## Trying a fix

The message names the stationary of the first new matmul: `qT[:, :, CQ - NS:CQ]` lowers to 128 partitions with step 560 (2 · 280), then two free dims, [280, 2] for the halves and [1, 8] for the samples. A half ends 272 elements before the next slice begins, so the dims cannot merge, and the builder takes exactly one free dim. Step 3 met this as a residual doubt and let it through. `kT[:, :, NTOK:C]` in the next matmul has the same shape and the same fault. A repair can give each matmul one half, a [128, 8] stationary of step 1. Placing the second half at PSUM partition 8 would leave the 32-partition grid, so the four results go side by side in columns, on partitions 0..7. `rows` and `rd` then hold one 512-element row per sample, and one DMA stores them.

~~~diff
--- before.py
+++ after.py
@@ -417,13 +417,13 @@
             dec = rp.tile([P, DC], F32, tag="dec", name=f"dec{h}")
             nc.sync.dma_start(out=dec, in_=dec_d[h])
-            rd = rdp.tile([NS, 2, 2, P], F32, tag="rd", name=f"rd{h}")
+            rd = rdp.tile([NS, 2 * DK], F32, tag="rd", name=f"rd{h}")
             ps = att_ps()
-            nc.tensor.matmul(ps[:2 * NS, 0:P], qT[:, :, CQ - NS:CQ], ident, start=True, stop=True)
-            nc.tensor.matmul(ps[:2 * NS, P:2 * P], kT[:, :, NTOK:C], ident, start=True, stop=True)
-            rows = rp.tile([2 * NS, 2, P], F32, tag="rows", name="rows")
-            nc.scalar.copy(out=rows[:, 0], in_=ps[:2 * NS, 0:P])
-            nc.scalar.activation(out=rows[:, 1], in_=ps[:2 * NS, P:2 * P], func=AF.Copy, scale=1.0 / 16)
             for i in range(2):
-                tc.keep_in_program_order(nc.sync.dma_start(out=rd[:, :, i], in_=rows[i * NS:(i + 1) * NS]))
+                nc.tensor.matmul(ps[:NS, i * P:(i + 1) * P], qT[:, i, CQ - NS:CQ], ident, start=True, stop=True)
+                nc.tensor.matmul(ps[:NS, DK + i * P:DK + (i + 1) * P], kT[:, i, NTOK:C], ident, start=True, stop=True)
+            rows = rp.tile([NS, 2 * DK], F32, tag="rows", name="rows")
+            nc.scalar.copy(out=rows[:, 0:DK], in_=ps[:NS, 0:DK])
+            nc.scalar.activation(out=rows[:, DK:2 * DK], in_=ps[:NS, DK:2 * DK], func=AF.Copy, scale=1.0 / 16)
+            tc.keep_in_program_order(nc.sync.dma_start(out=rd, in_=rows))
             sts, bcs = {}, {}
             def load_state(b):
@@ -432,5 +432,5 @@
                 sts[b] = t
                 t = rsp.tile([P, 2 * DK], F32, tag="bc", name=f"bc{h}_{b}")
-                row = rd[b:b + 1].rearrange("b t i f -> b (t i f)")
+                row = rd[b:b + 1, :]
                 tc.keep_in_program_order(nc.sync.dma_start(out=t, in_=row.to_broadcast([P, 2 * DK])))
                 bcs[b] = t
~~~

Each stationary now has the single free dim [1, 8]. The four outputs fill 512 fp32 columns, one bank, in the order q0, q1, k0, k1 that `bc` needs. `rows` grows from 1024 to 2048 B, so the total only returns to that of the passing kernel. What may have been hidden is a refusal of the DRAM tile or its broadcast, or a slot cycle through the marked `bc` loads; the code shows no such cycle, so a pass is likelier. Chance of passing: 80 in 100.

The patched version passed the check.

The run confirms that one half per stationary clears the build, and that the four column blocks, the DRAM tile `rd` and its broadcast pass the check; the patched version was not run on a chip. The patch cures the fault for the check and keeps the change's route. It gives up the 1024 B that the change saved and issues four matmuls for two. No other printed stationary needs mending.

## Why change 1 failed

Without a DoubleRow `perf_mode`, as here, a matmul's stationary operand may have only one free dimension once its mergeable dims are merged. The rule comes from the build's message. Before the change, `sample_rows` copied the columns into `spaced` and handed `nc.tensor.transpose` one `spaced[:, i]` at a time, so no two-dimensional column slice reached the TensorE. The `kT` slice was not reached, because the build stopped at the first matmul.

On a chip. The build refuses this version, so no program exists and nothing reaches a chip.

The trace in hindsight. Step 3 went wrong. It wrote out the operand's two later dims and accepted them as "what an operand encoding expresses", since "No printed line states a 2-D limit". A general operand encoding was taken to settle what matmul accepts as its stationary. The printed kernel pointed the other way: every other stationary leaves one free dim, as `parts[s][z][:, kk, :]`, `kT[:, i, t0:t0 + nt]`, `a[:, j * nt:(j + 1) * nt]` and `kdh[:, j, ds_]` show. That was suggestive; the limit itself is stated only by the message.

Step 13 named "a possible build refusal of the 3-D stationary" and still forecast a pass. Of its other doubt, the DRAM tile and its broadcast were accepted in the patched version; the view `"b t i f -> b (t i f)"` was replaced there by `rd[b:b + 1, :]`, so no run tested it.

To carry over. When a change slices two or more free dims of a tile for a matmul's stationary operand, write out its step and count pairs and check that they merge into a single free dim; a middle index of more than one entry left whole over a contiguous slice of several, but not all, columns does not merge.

━━━━━━━━━━

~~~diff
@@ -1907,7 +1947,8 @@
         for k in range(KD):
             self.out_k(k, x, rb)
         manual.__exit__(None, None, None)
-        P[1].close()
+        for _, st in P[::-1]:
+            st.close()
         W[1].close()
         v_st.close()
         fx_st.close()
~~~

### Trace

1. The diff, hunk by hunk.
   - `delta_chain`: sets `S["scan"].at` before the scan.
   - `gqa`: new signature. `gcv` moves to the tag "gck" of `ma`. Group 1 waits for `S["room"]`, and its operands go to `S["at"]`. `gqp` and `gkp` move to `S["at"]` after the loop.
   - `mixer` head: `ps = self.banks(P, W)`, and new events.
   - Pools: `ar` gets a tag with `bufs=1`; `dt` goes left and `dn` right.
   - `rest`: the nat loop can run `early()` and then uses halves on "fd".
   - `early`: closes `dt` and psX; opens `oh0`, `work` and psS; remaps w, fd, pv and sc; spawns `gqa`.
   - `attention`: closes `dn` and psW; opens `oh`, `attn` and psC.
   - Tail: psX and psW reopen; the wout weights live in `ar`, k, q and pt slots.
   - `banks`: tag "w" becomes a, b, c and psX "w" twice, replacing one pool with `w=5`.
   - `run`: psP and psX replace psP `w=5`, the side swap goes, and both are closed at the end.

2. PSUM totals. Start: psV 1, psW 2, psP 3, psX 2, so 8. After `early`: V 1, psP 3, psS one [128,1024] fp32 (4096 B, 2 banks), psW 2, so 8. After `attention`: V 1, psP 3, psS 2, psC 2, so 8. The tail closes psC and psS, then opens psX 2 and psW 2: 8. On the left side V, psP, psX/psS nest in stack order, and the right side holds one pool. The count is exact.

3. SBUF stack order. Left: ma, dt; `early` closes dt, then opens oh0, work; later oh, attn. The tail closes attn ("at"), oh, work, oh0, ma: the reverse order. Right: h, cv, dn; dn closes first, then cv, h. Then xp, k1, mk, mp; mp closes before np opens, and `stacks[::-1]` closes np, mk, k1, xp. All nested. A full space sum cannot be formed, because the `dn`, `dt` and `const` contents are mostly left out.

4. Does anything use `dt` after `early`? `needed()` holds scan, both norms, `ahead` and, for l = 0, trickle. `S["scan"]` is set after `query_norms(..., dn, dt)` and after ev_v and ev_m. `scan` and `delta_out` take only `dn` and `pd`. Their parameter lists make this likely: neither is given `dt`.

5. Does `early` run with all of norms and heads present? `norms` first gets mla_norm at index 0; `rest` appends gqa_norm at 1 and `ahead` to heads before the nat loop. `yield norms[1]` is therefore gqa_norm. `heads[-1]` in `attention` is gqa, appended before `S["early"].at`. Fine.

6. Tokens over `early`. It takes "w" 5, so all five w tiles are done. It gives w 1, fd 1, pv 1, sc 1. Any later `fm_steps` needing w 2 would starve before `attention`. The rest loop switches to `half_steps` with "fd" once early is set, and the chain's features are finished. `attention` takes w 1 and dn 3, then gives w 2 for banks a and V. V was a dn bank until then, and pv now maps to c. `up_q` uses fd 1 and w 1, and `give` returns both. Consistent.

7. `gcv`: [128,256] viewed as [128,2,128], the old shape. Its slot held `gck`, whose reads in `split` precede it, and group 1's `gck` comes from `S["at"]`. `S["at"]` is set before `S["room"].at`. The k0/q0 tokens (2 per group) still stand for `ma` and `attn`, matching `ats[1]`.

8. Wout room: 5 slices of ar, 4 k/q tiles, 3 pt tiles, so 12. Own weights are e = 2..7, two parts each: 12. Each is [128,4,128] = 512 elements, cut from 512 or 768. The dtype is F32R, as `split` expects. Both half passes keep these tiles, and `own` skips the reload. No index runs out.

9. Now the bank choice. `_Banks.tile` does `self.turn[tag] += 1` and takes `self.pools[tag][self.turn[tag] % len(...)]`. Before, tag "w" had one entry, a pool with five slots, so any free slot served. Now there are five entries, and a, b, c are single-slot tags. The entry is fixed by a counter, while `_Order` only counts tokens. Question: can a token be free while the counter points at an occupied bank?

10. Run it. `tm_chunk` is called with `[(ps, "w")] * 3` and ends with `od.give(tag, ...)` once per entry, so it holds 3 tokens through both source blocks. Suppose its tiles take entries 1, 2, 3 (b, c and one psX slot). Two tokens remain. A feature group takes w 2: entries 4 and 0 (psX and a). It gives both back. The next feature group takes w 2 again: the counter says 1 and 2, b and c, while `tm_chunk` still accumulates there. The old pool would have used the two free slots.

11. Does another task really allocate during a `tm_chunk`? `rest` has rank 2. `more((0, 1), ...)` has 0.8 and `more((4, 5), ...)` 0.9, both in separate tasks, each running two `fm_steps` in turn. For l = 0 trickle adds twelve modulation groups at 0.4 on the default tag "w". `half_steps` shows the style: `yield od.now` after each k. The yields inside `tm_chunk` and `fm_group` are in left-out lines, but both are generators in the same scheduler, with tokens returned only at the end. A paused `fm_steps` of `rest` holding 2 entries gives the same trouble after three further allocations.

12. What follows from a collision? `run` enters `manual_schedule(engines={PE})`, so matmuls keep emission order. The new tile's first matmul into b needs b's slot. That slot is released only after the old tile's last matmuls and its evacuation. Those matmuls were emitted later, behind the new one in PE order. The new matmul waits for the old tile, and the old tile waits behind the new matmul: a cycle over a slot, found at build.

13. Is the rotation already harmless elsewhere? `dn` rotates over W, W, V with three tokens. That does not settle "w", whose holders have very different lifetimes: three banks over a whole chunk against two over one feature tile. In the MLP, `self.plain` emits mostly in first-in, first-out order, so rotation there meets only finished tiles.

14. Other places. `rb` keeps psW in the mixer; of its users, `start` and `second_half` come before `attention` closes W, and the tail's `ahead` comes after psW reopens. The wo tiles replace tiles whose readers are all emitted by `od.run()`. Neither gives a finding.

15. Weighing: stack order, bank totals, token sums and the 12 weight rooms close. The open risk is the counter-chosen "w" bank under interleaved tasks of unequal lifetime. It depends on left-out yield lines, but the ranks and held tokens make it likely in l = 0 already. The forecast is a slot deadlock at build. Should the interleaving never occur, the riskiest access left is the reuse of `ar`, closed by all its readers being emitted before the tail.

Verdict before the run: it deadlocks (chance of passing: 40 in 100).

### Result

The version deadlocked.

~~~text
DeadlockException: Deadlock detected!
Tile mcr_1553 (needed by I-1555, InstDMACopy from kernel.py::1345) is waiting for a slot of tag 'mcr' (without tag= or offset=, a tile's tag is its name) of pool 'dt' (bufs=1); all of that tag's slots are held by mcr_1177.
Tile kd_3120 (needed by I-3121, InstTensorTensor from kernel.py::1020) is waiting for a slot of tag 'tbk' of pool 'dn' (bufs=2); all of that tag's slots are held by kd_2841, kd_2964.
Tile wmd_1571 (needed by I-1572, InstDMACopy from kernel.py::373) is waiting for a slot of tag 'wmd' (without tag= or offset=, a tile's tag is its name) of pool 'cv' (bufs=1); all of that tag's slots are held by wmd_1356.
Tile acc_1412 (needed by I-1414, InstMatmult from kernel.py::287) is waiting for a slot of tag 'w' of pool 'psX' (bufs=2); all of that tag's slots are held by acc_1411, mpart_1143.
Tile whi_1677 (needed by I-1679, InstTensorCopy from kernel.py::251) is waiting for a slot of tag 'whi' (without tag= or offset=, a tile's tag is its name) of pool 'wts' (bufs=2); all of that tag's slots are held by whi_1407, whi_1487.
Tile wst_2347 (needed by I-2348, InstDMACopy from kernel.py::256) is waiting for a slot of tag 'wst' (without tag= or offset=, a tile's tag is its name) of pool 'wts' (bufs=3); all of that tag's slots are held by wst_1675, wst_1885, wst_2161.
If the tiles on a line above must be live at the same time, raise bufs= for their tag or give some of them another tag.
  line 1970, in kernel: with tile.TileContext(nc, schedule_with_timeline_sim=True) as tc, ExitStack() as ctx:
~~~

━━━━━━━━━━

→ **Problem details**
In the listing above, find the line with "goes left and" and the line with "closed at the end.". Output those two lines and every line between them, exactly as written.

→ **Completed exercise**
   - Pools: `ar` gets a tag with `bufs=1`; `dt` goes left and `dn` right.
   - `rest`: the nat loop can run `early()` and then uses halves on "fd".
   - `early`: closes `dt` and psX; opens `oh0`, `work` and psS; remaps w, fd, pv and sc; spawns `gqa`.
   - `attention`: closes `dn` and psW; opens `oh`, `attn` and psC.
   - Tail: psX and psW reopen; the wout weights live in `ar`, k, q and pt slots.
   - `banks`: tag "w" becomes a, b, c and psX "w" twice, replacing one pool with `w=5`.
   - `run`: psP and psX replace psP `w=5`, the side swap goes, and both are closed at the end.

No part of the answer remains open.